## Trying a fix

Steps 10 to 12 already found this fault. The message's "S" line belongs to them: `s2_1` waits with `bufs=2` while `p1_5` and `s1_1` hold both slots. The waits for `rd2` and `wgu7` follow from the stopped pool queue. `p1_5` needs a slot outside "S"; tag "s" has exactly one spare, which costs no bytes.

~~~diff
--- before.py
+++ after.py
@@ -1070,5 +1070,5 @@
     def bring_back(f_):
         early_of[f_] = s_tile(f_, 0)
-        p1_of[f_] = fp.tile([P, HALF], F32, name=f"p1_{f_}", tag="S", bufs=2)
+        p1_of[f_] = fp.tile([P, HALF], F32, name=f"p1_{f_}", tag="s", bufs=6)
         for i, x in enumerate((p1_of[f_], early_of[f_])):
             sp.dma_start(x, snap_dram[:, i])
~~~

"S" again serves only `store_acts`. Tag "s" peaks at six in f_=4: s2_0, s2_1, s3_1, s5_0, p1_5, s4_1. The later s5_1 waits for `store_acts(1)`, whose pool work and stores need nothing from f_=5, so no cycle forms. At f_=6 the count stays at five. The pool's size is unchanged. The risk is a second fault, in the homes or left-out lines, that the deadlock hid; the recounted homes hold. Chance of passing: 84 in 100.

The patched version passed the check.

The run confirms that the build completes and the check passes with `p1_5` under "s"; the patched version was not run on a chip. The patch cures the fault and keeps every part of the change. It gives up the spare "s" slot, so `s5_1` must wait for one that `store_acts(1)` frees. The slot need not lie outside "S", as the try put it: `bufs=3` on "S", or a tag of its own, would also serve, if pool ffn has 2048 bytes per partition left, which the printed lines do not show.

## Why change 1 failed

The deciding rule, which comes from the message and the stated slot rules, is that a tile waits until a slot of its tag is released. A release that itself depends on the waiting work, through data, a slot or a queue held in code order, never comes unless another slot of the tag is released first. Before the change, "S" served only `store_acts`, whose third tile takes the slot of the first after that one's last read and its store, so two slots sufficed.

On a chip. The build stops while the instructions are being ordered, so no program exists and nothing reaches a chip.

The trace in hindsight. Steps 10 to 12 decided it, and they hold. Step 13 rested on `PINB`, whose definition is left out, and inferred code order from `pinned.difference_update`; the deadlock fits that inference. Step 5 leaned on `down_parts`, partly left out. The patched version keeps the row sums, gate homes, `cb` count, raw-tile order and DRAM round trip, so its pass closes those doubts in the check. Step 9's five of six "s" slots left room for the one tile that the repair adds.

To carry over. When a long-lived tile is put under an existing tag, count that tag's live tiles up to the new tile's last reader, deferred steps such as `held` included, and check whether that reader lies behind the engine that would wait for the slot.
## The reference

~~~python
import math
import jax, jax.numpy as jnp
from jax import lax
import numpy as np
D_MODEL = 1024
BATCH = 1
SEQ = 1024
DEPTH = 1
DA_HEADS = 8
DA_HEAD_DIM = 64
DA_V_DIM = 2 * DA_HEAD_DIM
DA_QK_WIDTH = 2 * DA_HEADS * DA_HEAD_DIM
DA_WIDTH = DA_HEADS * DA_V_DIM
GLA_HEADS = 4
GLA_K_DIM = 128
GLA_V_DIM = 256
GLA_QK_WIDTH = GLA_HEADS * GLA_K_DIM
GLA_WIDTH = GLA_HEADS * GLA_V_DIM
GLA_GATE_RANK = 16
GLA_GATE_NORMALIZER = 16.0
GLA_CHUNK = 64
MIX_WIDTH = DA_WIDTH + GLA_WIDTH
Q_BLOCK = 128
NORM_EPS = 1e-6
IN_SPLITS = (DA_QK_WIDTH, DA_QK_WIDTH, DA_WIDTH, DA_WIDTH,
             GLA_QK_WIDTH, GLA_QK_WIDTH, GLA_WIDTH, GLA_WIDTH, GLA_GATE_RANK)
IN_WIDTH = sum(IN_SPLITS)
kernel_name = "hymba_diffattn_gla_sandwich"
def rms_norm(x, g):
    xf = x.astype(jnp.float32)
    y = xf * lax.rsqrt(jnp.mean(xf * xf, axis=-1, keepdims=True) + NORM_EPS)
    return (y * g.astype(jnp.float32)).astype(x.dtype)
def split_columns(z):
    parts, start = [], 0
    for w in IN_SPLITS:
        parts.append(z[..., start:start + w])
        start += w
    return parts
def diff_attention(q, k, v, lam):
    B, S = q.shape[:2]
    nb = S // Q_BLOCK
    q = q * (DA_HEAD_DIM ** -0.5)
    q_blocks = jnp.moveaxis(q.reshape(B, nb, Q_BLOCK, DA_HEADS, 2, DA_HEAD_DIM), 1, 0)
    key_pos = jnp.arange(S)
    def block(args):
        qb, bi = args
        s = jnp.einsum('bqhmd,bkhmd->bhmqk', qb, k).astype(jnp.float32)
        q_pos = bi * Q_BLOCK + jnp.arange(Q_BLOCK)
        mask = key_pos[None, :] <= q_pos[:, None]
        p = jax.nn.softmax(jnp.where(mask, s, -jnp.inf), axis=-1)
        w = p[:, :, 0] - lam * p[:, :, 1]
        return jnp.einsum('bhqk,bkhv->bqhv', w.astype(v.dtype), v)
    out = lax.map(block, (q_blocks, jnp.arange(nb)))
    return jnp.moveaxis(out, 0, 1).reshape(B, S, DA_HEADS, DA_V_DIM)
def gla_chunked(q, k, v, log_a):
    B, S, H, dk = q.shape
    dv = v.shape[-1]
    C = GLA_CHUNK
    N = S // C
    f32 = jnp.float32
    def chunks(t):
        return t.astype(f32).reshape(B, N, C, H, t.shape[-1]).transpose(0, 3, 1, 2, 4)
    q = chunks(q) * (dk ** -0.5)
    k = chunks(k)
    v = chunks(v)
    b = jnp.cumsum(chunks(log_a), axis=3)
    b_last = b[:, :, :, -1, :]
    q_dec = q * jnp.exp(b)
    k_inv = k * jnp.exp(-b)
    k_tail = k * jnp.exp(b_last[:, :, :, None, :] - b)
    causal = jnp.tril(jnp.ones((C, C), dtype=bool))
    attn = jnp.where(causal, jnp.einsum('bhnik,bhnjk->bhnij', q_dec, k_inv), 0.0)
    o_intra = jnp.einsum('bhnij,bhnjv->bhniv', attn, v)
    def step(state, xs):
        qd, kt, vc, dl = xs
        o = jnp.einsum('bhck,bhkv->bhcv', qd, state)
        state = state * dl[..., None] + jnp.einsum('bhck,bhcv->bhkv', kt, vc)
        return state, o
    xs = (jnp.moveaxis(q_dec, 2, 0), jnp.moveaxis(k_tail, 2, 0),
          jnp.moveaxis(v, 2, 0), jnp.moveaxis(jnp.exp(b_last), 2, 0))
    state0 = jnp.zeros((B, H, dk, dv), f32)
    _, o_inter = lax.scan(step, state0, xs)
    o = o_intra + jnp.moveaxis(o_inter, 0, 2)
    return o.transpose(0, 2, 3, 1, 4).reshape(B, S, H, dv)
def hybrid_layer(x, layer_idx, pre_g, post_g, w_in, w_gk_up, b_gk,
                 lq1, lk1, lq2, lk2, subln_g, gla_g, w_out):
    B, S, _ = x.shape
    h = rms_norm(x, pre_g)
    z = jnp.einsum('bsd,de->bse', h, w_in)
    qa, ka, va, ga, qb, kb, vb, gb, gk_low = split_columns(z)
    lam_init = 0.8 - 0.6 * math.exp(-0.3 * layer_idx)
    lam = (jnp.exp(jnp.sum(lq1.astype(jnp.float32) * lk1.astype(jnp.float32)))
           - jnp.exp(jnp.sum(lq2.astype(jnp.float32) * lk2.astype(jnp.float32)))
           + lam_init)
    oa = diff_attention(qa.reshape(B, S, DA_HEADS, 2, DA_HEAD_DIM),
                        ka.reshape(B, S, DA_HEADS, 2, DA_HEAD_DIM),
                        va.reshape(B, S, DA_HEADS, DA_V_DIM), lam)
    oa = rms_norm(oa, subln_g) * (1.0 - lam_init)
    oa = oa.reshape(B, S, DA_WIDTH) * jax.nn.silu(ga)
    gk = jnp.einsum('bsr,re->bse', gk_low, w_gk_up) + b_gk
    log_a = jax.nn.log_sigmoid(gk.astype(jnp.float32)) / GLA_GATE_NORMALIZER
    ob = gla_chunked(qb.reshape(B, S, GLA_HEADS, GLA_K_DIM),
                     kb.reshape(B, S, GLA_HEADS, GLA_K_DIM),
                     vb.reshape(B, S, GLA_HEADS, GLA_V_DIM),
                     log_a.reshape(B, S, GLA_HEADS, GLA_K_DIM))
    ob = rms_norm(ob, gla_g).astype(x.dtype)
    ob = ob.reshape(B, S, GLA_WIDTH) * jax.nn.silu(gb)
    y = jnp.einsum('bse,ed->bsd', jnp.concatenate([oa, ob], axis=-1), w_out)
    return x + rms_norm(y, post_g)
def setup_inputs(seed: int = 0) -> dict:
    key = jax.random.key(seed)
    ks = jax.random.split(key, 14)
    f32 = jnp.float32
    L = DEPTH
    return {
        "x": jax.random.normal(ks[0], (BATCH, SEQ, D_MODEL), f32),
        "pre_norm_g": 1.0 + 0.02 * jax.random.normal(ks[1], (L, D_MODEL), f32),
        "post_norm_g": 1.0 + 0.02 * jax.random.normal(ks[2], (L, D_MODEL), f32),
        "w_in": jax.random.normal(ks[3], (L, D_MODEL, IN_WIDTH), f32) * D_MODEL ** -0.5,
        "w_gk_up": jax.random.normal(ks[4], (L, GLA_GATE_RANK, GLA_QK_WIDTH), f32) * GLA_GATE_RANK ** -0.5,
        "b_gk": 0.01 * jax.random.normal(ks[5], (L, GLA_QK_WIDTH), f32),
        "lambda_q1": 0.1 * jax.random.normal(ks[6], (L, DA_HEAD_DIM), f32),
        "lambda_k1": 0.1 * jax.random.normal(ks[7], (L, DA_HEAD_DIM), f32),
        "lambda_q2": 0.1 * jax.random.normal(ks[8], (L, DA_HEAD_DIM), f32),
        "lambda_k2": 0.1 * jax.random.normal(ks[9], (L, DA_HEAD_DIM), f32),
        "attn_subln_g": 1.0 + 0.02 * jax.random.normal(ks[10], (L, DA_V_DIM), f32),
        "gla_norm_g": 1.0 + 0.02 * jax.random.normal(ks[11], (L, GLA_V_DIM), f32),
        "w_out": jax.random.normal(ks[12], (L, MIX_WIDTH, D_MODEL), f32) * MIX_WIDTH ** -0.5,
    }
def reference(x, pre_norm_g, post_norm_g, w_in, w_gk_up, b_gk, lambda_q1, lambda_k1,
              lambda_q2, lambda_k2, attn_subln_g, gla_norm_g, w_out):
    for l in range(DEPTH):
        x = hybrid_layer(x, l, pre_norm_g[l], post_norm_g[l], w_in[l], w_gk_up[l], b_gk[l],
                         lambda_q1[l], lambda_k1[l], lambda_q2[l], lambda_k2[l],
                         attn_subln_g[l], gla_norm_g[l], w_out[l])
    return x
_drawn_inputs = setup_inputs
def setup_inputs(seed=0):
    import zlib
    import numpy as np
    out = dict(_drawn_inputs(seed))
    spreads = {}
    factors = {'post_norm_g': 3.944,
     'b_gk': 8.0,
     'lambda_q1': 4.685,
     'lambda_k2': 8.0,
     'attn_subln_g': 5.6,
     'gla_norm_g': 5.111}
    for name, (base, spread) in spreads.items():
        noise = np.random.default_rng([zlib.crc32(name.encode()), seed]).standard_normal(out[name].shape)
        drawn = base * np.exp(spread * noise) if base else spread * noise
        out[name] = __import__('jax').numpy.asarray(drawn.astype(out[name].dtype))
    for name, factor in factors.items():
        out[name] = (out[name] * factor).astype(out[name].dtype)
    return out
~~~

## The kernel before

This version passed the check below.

## [What to produce]
All that belongs in your answer is the stretch of entries above from the line with "k_inv = k * jnp.exp(-b)" through the line with "oa = rms_norm(oa, subln_g)", printed exactly.

## [Solution to the problem]
    k_inv = k * jnp.exp(-b)
    k_tail = k * jnp.exp(b_last[:, :, :, None, :] - b)
    causal = jnp.tril(jnp.ones((C, C), dtype=bool))
    attn = jnp.where(causal, jnp.einsum('bhnik,bhnjk->bhnij', q_dec, k_inv), 0.0)
    o_intra = jnp.einsum('bhnij,bhnjv->bhniv', attn, v)
    def step(state, xs):
        qd, kt, vc, dl = xs
        o = jnp.einsum('bhck,bhkv->bhcv', qd, state)
        state = state * dl[..., None] + jnp.einsum('bhck,bhcv->bhkv', kt, vc)
        return state, o
    xs = (jnp.moveaxis(q_dec, 2, 0), jnp.moveaxis(k_tail, 2, 0),
          jnp.moveaxis(v, 2, 0), jnp.moveaxis(jnp.exp(b_last), 2, 0))
    state0 = jnp.zeros((B, H, dk, dv), f32)
    _, o_inter = lax.scan(step, state0, xs)
    o = o_intra + jnp.moveaxis(o_inter, 0, 2)
    return o.transpose(0, 2, 3, 1, 4).reshape(B, S, H, dv)
def hybrid_layer(x, layer_idx, pre_g, post_g, w_in, w_gk_up, b_gk,
                 lq1, lk1, lq2, lk2, subln_g, gla_g, w_out):
    B, S, _ = x.shape
    h = rms_norm(x, pre_g)
    z = jnp.einsum('bsd,de->bse', h, w_in)
    qa, ka, va, ga, qb, kb, vb, gb, gk_low = split_columns(z)
    lam_init = 0.8 - 0.6 * math.exp(-0.3 * layer_idx)
    lam = (jnp.exp(jnp.sum(lq1.astype(jnp.float32) * lk1.astype(jnp.float32)))
           - jnp.exp(jnp.sum(lq2.astype(jnp.float32) * lk2.astype(jnp.float32)))
           + lam_init)
    oa = diff_attention(qa.reshape(B, S, DA_HEADS, 2, DA_HEAD_DIM),
                        ka.reshape(B, S, DA_HEADS, 2, DA_HEAD_DIM),
                        va.reshape(B, S, DA_HEADS, DA_V_DIM), lam)
    oa = rms_norm(oa, subln_g) * (1.0 - lam_init)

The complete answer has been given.